BEGIN MATERIAL PROVIDED

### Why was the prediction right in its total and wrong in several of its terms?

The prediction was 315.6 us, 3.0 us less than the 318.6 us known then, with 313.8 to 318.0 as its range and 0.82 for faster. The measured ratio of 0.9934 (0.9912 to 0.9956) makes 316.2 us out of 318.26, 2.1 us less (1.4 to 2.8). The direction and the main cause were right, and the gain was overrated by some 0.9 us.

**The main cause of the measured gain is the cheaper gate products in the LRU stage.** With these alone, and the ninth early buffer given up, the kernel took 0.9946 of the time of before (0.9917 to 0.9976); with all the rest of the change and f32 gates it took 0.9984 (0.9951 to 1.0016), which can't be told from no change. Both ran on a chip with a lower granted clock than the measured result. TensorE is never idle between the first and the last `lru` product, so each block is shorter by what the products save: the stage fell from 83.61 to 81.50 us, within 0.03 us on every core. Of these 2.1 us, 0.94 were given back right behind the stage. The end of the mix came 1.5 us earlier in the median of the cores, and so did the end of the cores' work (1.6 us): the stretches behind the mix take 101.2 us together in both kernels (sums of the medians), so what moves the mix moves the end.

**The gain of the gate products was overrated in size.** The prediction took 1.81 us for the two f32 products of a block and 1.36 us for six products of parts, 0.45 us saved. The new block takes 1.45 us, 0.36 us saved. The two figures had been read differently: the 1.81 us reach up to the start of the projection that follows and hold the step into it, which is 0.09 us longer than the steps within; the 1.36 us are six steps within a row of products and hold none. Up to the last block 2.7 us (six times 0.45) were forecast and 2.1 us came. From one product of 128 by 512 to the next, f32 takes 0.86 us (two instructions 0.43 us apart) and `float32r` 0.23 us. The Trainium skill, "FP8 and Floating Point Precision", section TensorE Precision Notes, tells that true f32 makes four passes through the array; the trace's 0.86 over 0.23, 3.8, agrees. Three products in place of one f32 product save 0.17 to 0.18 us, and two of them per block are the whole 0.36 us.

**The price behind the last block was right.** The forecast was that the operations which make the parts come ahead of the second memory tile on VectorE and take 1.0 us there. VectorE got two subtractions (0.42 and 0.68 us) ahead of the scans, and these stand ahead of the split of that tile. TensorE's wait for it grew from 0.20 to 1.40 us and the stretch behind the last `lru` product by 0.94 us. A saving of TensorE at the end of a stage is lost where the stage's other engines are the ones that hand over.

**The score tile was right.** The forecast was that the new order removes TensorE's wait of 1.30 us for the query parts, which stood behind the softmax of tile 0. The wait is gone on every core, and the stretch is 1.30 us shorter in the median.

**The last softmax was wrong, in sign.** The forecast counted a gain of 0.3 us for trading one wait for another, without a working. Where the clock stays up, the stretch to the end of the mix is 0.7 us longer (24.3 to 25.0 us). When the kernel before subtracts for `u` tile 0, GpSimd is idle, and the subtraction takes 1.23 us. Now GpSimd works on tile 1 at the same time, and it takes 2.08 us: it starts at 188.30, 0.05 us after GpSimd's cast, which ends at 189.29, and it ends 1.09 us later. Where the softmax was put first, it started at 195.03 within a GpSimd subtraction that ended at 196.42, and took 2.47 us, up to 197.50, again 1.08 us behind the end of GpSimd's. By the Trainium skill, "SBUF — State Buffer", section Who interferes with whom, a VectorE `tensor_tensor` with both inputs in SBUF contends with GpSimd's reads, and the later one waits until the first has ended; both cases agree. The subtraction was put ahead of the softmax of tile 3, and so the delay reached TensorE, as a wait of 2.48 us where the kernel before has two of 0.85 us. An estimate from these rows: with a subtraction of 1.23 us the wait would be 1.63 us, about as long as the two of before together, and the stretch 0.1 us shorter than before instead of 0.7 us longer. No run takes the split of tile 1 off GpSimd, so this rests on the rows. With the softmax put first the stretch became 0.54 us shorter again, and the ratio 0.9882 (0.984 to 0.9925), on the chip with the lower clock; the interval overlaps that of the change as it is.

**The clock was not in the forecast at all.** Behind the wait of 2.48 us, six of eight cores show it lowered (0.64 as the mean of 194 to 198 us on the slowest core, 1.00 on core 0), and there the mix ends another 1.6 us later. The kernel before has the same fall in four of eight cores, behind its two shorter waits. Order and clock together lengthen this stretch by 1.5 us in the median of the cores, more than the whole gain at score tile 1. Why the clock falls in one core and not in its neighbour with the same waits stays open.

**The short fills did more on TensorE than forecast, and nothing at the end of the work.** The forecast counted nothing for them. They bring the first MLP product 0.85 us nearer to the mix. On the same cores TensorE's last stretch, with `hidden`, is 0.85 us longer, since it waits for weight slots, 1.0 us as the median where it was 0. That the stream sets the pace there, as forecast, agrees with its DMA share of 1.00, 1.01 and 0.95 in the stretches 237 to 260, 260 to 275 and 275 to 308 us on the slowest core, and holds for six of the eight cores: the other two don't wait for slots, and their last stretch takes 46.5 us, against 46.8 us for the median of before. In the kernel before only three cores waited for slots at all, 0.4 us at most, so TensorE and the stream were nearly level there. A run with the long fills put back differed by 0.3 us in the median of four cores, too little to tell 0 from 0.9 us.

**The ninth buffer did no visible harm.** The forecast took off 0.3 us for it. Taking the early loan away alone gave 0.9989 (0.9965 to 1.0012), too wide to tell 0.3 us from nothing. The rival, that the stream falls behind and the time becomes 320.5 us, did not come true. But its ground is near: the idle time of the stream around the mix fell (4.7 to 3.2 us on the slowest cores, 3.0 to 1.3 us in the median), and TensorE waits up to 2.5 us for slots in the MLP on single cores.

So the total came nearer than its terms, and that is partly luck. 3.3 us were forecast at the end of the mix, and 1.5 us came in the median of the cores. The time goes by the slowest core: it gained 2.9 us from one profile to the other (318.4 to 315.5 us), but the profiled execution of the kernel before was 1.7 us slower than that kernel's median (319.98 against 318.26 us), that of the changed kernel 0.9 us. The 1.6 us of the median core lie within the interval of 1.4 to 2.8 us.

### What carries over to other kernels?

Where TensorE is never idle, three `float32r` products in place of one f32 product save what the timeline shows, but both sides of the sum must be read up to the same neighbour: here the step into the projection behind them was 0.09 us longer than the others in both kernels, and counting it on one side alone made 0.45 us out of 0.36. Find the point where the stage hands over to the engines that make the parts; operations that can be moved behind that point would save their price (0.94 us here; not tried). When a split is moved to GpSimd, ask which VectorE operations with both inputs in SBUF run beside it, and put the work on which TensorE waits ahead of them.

END MATERIAL PROVIDED
BEGIN MATERIAL PROVIDED

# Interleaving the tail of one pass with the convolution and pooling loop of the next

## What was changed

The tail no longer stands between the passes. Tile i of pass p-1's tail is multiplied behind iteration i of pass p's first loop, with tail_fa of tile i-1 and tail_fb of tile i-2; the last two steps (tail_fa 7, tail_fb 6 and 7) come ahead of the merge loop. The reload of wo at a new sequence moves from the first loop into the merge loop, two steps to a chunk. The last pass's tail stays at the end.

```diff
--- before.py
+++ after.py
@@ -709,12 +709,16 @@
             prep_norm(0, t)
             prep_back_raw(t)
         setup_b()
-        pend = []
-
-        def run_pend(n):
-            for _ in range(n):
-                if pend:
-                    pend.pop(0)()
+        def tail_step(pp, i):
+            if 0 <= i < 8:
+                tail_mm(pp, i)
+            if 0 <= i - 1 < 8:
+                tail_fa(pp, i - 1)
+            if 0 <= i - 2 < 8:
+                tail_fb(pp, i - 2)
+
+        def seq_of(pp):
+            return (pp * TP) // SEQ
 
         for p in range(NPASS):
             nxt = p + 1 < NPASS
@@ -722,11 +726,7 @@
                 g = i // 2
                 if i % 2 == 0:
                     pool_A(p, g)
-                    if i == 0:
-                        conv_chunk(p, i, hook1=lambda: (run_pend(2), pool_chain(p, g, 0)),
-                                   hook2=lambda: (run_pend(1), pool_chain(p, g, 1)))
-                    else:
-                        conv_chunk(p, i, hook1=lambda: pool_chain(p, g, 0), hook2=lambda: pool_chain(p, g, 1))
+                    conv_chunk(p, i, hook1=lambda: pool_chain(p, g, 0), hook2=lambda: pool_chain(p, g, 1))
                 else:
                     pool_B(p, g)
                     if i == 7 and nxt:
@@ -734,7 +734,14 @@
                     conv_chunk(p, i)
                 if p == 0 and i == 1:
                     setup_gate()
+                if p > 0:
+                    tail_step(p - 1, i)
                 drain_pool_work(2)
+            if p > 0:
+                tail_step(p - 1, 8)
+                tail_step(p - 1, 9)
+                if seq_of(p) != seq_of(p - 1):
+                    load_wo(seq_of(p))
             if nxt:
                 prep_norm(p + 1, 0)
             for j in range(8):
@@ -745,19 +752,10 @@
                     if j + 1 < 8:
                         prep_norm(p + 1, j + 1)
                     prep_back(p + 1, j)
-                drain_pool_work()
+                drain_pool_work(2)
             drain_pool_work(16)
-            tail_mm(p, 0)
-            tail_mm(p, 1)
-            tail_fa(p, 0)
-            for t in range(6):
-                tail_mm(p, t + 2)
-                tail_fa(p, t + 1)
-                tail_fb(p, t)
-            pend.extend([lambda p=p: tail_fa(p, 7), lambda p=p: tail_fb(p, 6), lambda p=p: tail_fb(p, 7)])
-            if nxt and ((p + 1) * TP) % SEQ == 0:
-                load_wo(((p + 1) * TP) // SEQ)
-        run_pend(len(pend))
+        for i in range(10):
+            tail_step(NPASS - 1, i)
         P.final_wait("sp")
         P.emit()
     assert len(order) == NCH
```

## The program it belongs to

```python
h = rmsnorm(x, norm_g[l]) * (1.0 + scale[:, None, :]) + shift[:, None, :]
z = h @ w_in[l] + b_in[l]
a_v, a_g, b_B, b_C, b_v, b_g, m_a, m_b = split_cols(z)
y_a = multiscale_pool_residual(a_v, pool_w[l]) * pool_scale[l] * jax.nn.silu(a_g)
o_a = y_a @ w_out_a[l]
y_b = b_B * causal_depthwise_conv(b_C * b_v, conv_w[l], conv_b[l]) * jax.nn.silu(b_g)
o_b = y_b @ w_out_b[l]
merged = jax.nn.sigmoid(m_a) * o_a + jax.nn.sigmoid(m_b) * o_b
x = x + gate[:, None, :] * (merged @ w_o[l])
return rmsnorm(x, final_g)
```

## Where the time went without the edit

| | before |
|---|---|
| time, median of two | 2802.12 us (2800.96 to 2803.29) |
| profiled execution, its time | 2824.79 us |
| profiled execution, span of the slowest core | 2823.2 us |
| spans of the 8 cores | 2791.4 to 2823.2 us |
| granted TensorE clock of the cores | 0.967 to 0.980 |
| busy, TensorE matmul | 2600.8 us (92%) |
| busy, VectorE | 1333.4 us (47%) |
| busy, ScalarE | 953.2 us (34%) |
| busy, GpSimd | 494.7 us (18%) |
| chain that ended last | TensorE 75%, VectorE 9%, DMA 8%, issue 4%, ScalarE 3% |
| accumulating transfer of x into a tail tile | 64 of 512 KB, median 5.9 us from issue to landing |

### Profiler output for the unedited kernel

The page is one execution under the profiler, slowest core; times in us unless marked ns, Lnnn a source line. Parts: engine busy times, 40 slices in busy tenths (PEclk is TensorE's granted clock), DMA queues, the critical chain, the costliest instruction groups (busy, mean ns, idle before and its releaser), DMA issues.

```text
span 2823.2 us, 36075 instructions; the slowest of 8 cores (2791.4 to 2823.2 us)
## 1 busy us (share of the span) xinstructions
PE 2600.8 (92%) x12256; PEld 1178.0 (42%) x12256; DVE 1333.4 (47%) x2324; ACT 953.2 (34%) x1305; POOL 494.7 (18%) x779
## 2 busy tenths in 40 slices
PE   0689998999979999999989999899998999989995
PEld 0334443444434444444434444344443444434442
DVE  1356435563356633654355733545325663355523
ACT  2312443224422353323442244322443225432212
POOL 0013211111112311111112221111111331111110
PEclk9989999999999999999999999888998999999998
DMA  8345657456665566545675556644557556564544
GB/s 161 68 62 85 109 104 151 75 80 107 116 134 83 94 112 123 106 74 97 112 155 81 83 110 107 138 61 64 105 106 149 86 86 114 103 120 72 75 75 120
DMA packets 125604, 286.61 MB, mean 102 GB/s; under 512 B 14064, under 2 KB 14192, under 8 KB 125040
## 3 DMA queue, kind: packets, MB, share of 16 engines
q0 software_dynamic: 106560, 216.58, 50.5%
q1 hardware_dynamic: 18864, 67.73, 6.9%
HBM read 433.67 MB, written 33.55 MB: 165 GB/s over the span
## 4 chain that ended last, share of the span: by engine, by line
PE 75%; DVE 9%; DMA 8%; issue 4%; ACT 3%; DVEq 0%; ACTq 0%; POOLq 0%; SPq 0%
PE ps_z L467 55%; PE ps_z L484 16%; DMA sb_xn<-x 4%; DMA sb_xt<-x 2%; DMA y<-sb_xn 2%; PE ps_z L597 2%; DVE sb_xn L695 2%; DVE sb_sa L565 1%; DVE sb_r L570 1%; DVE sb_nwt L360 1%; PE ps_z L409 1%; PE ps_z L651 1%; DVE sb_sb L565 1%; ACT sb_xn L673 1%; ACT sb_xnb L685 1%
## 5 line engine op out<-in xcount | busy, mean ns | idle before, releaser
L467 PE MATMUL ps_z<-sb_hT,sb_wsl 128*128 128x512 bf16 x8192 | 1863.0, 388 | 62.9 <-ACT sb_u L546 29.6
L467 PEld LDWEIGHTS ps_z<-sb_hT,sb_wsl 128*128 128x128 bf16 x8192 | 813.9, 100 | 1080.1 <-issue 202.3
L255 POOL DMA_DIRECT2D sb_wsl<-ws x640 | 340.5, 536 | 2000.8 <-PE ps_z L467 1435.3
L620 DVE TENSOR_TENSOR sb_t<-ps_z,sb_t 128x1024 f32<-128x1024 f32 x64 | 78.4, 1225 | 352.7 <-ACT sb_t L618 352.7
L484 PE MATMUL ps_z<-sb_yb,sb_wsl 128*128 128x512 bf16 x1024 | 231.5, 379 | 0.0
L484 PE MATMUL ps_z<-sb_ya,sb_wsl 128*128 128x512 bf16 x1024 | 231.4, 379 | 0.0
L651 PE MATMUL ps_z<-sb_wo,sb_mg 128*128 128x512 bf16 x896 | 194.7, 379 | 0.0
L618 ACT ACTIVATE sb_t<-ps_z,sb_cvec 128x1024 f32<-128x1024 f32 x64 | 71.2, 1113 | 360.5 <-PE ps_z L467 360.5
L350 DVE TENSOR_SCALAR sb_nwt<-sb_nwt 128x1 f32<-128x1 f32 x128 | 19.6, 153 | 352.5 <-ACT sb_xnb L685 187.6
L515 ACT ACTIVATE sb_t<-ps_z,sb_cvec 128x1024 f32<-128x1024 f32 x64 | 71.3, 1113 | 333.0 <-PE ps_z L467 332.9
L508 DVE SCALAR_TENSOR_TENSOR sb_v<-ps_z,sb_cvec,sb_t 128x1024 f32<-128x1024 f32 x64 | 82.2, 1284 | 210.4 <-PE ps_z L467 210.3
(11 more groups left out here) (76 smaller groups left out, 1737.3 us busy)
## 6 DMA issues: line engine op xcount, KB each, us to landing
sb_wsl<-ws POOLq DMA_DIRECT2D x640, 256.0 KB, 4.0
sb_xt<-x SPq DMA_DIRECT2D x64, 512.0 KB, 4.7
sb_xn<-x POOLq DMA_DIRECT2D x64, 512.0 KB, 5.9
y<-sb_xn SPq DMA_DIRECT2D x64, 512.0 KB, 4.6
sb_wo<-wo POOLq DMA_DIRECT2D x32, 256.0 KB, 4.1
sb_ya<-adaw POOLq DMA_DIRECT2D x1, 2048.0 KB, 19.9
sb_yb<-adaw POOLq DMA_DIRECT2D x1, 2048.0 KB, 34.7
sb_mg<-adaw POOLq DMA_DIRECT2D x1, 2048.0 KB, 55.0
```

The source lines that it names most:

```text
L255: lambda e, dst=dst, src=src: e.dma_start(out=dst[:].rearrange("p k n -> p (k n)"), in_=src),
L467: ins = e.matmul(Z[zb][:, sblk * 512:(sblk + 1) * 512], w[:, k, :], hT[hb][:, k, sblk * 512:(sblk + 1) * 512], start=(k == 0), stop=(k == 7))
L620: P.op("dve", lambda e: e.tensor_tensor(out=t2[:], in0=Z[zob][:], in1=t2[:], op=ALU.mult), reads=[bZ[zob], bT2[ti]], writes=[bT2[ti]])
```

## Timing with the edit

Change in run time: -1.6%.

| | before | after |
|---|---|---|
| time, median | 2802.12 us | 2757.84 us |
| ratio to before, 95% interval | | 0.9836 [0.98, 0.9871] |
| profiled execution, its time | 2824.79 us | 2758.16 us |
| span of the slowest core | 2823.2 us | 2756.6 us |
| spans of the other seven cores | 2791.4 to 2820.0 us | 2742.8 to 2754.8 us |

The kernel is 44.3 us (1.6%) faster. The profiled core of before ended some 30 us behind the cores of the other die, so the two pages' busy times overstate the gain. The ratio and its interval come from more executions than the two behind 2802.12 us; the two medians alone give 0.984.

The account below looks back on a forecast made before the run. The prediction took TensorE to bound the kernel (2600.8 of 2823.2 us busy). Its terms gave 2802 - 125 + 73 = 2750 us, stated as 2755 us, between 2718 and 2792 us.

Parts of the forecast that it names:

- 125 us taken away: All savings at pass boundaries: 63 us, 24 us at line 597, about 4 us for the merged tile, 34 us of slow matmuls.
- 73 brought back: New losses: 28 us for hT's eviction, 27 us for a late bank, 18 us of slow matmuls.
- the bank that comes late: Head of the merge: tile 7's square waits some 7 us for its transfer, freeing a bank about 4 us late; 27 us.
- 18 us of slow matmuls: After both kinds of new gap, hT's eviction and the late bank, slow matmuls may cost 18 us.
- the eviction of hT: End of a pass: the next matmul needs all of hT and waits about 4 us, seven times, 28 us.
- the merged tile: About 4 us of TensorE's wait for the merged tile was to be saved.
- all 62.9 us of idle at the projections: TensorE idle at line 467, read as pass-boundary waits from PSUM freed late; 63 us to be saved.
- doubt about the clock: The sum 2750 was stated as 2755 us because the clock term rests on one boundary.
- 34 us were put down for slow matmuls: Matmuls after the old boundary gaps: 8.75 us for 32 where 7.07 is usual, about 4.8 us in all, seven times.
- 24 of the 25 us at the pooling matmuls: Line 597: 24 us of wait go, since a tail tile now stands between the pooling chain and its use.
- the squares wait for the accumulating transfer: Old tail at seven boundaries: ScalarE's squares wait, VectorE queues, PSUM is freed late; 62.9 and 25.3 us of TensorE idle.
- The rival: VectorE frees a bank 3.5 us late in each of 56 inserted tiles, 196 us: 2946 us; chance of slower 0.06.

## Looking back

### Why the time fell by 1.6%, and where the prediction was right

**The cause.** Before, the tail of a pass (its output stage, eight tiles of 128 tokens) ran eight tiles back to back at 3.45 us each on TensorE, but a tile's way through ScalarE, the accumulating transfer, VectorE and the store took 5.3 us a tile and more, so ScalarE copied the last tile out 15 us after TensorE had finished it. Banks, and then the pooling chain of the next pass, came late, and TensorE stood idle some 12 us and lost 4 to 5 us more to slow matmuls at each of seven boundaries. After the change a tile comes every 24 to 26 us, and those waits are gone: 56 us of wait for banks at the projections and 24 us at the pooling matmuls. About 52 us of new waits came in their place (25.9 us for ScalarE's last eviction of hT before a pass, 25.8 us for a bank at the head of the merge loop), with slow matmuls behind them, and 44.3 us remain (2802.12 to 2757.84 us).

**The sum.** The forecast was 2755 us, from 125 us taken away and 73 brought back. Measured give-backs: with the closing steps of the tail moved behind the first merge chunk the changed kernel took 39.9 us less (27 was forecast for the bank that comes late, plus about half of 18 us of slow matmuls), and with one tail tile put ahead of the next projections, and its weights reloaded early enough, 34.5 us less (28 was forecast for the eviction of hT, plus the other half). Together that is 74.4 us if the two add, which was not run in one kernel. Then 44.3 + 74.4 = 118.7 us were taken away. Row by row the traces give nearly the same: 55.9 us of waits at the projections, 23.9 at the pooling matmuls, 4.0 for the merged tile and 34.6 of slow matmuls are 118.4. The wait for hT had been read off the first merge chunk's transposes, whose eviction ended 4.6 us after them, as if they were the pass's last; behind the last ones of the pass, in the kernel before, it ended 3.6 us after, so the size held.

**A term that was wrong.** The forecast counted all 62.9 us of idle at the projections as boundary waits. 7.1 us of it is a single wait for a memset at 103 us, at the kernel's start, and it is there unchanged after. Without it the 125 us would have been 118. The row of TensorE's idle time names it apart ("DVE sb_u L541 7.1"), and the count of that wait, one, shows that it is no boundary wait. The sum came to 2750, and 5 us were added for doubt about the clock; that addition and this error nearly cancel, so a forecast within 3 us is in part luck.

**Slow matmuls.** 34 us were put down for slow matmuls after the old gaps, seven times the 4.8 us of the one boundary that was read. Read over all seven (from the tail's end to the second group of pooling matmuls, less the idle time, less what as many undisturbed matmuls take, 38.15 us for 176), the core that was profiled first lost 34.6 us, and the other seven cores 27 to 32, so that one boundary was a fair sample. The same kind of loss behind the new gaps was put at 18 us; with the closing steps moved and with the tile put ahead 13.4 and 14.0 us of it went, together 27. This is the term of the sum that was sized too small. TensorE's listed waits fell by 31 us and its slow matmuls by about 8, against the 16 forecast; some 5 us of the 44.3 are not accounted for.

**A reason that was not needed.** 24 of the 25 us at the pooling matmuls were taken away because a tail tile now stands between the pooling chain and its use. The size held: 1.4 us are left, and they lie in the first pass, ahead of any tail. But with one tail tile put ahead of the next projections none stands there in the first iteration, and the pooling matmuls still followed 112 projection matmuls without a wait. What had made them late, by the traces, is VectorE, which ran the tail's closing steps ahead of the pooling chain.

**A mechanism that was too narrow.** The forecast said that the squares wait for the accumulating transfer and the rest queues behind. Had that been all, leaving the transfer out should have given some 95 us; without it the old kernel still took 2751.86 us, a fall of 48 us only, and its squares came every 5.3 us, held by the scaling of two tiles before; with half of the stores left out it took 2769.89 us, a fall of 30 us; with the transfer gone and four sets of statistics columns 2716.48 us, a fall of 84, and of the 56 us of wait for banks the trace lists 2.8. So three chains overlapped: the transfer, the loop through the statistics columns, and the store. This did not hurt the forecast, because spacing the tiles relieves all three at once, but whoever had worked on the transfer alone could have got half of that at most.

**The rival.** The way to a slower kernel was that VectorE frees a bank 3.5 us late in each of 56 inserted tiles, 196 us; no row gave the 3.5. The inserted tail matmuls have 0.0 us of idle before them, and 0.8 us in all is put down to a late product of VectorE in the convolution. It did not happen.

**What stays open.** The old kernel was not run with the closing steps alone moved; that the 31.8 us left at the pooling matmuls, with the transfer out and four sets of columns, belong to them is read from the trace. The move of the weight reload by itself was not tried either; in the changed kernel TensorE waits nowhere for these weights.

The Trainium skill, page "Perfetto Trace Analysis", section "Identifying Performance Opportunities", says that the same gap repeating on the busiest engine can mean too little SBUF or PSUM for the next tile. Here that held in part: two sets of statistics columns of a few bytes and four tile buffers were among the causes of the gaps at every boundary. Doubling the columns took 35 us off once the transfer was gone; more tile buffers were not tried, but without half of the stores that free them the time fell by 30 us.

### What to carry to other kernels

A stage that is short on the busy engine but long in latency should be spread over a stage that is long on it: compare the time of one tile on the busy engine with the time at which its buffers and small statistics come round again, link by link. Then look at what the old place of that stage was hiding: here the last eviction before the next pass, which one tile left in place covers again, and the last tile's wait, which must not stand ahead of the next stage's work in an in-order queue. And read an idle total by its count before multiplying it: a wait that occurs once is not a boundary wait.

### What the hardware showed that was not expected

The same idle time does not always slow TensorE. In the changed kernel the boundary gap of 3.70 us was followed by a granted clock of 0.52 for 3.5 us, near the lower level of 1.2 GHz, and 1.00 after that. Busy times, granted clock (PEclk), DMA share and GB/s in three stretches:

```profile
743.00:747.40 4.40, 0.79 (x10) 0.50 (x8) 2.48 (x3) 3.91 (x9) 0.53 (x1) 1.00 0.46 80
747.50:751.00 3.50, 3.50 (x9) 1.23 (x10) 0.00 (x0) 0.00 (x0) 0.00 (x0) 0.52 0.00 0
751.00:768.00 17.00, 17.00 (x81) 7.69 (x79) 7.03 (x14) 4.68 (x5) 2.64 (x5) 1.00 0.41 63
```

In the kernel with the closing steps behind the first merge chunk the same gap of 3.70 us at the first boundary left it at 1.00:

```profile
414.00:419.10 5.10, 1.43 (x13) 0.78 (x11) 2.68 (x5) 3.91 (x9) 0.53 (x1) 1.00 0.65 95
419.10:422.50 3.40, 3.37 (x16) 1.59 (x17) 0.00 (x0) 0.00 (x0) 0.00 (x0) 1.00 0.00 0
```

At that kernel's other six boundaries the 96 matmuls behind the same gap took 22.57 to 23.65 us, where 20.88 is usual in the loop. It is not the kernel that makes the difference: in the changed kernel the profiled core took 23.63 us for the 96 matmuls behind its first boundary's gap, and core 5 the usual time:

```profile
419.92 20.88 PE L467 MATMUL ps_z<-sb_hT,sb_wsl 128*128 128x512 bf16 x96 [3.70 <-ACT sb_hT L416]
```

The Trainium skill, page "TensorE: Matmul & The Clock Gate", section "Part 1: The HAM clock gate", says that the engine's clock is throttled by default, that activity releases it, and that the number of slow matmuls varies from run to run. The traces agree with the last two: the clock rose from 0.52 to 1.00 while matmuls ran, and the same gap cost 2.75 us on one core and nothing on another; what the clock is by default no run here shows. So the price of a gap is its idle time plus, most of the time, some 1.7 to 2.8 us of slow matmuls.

END MATERIAL PROVIDED

Check each line of the listing above for the string "merged". Report only how many have it.

■ EXERCISE SOLUTION ■
5